(Beginning of Extracted data)

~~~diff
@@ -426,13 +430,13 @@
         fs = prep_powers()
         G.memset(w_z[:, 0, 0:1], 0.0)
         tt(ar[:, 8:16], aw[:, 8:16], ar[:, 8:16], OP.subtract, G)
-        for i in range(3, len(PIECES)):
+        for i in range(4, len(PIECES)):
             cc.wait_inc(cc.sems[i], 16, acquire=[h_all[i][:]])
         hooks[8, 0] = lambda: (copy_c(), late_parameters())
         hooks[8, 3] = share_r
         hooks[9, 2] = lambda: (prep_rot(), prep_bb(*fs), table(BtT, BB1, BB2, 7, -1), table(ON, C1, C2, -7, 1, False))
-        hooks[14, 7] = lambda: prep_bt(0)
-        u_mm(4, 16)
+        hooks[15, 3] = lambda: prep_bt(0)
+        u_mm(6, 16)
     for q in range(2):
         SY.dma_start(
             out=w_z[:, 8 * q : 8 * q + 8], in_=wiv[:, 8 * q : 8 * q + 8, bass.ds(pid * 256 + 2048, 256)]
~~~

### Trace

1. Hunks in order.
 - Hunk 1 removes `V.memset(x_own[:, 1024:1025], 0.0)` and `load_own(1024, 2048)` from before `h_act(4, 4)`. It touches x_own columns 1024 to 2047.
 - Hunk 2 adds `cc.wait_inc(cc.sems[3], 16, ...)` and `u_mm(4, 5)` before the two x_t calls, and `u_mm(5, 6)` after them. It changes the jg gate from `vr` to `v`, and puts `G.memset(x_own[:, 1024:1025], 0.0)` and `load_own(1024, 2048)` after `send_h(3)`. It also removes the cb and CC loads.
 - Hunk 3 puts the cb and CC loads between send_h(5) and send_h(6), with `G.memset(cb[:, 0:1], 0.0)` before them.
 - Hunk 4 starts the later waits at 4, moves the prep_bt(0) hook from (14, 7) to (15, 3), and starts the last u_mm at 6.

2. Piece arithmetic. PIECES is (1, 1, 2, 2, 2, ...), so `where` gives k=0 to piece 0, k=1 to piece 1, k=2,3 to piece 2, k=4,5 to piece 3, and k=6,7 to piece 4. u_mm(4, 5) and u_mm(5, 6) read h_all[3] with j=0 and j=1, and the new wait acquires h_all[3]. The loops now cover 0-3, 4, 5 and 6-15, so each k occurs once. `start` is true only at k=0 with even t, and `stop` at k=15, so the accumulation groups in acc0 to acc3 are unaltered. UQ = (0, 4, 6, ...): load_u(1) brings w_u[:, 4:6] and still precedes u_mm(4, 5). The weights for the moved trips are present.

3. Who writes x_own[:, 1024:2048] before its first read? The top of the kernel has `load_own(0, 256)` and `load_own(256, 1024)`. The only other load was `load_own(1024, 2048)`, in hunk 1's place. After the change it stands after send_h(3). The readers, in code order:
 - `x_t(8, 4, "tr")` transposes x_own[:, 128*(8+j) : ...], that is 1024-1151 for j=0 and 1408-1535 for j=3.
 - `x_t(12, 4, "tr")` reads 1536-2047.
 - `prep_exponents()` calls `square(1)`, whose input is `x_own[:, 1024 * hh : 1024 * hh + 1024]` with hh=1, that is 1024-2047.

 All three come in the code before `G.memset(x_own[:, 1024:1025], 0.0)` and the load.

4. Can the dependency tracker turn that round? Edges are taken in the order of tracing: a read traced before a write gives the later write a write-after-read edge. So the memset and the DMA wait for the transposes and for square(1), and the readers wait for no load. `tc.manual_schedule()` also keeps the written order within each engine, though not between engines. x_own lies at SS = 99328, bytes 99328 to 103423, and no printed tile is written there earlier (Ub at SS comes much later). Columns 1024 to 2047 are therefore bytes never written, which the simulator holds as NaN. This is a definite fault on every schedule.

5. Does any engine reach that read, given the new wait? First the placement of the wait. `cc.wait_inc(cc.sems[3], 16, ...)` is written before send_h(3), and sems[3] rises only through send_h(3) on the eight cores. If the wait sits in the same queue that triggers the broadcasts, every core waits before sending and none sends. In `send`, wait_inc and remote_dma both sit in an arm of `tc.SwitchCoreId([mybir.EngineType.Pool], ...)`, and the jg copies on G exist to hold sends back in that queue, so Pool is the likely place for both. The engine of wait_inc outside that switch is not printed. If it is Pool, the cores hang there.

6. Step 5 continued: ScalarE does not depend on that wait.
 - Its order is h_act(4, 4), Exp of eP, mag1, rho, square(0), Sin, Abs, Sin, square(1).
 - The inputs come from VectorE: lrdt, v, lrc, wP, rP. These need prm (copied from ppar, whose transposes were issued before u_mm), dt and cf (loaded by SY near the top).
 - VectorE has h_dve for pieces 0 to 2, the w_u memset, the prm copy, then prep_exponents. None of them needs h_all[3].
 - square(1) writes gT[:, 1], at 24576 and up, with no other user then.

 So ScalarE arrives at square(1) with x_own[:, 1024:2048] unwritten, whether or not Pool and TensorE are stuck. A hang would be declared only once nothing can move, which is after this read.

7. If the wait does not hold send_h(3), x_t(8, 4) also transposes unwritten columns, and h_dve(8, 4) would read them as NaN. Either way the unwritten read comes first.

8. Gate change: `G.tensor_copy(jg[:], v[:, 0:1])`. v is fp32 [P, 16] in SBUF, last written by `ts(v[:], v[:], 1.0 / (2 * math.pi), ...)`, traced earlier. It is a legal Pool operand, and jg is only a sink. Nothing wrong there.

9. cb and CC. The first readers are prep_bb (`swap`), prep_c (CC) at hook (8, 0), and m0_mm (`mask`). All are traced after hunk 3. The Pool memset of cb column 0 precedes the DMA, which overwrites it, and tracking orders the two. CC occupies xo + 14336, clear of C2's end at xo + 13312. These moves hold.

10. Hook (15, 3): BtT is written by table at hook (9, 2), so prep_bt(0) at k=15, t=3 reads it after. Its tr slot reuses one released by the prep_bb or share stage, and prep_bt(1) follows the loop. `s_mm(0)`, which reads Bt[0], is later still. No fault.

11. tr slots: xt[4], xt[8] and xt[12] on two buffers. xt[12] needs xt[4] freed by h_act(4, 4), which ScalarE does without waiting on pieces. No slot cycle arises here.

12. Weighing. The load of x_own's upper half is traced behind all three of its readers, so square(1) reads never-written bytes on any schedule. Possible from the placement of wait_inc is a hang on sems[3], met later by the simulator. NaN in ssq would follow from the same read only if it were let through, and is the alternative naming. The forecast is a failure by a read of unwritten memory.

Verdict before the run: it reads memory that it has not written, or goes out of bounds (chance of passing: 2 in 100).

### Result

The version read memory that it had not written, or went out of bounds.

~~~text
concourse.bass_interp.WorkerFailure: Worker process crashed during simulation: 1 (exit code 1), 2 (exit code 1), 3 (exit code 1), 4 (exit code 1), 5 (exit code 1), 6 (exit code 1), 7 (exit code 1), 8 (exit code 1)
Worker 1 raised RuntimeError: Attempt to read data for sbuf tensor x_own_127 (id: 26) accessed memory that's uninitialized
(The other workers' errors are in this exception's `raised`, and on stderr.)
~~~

(End of Extracted data)

→ What the task requires
From the records above, transcribe exactly the run of lines that opens with the line holding "- Hunk 2 adds" and closes with the line holding "- Hunk 3 puts", both included.

→ Answer for this exercise
 - Hunk 2 adds `cc.wait_inc(cc.sems[3], 16, ...)` and `u_mm(4, 5)` before the two x_t calls, and `u_mm(5, 6)` after them. It changes the jg gate from `vr` to `v`, and puts `G.memset(x_own[:, 1024:1025], 0.0)` and `load_own(1024, 2048)` after `send_h(3)`. It also removes the cb and CC loads.
 - Hunk 3 puts the cb and CC loads between send_h(5) and send_h(6), with `G.memset(cb[:, 0:1], 0.0)` before them.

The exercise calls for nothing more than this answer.